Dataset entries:
== Segment start ==

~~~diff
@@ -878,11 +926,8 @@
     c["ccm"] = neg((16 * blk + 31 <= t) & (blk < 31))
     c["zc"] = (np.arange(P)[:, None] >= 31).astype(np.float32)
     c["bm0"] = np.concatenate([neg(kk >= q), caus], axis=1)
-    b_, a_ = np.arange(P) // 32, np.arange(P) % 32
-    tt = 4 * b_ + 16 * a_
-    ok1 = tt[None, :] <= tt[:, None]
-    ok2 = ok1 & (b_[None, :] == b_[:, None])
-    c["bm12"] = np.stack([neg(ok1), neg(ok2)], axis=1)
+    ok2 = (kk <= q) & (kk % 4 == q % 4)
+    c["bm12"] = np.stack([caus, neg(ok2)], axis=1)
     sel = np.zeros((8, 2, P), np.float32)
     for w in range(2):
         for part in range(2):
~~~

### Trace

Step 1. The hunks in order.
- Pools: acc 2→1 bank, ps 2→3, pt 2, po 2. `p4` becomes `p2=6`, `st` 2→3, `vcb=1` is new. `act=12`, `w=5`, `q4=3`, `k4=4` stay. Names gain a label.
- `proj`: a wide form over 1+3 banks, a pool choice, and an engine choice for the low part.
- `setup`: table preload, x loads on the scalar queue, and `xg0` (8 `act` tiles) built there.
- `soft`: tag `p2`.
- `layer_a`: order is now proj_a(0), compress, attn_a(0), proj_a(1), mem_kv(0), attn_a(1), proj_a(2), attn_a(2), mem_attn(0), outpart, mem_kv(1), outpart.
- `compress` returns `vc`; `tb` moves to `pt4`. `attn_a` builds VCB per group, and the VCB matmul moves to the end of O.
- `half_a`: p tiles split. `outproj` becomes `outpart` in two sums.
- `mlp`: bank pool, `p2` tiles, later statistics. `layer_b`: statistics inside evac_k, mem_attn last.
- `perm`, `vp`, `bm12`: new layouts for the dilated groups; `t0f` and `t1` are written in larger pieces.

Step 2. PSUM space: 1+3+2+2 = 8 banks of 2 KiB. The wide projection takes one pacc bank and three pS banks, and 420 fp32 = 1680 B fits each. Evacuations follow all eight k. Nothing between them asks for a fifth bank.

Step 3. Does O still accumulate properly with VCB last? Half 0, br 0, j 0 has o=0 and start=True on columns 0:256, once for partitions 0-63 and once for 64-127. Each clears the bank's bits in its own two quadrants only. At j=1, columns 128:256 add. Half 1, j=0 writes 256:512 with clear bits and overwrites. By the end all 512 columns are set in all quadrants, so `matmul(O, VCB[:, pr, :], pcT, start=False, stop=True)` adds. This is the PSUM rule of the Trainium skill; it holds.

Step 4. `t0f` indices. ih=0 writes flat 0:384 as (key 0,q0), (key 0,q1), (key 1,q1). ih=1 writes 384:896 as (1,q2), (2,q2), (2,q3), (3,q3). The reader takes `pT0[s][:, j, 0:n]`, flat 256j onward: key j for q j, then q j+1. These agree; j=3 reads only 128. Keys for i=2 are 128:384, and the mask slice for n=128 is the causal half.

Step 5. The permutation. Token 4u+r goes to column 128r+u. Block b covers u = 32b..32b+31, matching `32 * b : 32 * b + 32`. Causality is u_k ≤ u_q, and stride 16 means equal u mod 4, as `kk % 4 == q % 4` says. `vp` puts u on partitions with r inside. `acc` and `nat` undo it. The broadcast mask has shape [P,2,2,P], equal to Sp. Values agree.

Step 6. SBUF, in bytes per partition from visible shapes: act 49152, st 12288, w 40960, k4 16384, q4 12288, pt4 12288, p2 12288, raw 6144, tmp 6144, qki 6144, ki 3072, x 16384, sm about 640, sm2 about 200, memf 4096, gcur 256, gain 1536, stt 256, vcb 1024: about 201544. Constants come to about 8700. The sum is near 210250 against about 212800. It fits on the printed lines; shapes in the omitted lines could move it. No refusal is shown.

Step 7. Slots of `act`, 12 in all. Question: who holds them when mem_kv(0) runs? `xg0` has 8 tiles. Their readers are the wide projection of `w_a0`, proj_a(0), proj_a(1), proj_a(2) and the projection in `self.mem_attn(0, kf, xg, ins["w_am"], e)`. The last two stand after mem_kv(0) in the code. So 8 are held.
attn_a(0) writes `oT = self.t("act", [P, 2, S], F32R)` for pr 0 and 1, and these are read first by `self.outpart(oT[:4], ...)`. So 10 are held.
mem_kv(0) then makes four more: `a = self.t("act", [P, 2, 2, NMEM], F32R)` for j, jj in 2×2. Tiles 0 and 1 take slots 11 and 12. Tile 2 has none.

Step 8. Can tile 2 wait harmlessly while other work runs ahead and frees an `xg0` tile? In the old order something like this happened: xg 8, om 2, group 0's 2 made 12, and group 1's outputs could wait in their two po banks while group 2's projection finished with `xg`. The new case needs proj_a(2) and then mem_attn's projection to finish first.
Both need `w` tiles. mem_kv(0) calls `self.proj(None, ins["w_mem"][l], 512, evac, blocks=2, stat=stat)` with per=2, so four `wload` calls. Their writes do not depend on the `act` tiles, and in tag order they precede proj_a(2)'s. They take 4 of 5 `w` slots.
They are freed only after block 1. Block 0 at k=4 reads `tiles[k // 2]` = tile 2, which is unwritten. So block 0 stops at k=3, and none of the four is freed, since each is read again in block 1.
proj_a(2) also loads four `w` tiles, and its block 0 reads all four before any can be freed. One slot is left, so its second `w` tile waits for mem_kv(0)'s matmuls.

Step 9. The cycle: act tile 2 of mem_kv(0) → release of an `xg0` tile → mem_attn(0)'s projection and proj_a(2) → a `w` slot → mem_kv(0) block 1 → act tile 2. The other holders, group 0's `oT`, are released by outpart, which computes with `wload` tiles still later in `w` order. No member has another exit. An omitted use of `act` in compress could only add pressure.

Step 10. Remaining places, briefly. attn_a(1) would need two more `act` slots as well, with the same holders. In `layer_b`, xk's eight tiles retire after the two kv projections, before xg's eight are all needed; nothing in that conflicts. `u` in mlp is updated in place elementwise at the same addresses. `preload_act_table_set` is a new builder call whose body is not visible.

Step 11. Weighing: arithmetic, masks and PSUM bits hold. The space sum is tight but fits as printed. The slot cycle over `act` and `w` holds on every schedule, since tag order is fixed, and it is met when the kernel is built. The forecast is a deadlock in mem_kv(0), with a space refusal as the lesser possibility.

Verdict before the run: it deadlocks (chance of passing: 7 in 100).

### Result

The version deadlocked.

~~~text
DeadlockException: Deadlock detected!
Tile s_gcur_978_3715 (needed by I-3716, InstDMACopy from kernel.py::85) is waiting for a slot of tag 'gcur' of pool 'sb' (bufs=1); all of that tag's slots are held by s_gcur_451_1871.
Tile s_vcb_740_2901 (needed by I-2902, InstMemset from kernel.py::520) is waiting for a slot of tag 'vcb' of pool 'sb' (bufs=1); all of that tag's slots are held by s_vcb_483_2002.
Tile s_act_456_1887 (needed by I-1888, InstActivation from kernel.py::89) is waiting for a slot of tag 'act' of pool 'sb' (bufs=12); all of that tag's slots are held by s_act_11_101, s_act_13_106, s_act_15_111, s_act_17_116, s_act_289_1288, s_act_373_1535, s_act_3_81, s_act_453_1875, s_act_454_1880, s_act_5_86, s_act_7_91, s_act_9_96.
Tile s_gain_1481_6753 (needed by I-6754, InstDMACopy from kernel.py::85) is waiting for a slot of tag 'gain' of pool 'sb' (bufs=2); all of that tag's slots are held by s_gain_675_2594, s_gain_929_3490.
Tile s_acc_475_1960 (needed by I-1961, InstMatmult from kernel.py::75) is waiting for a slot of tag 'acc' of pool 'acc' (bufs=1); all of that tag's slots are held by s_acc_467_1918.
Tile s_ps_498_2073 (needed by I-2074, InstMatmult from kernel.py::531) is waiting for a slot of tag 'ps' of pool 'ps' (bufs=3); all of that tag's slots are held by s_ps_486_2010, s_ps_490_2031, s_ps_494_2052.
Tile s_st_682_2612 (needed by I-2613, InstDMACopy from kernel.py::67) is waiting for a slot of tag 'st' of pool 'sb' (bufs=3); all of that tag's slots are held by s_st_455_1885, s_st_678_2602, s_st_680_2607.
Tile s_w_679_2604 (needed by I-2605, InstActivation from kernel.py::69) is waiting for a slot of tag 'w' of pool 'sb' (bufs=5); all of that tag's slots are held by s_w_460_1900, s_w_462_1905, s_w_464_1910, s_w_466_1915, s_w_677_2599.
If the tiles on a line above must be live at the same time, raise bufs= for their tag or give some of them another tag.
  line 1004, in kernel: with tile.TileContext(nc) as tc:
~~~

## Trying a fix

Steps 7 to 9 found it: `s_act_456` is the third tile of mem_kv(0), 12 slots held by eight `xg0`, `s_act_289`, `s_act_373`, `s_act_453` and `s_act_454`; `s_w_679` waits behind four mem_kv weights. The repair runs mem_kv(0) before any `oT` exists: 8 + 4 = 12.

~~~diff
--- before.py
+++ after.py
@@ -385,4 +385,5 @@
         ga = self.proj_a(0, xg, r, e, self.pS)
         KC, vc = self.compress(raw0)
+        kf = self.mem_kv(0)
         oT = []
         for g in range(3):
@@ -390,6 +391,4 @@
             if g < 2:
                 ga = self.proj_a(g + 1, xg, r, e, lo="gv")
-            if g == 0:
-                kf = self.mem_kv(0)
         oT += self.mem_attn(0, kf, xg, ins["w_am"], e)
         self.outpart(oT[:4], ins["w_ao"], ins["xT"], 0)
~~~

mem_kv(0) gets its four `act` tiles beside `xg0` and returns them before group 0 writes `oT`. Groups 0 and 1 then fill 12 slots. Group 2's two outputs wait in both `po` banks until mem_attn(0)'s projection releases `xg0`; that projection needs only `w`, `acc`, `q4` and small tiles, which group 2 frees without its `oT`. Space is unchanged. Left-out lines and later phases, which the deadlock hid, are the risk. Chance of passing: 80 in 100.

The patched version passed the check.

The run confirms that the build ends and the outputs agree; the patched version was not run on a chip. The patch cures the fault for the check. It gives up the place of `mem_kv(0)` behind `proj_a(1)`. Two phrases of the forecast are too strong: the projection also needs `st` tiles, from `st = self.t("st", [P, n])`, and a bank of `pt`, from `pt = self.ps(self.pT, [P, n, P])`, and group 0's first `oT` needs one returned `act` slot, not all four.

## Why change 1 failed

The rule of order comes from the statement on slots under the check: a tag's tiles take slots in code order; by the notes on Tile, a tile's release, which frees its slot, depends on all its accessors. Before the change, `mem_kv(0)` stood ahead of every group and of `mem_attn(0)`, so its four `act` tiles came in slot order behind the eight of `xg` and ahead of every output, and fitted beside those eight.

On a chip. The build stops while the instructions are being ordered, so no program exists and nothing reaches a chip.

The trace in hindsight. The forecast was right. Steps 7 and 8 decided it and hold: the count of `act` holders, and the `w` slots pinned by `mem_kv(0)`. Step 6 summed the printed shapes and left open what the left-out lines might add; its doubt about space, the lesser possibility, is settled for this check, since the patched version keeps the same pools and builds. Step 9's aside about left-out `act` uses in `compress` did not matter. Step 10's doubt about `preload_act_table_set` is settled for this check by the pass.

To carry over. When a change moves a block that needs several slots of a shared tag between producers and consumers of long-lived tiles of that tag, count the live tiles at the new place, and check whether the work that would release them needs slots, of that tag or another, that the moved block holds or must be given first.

== Segment end ==

- _Task brief_
Report all lines above with "cycle".

- _Expected output_
Step 9. The cycle: act tile 2 of mem_kv(0) → release of an `xg0` tile → mem_attn(0)'s projection and proj_a(2) → a `w` slot → mem_kv(0) block 1 → act tile 2. The other holders, group 0's `oT`, are released by outpart, which computes with `wload` tiles still later in `w` order. No member has another exit. An omitted use of `act` in compress could only add pressure.
Step 11. Weighing: arithmetic, masks and PSUM bits hold. The space sum is tight but fits as printed. The slot cycle over `act` and `w` holds on every schedule, since tag order is fixed, and it is met when the kernel is built. The forecast is a deadlock in mem_kv(0), with a space refusal as the lesser possibility.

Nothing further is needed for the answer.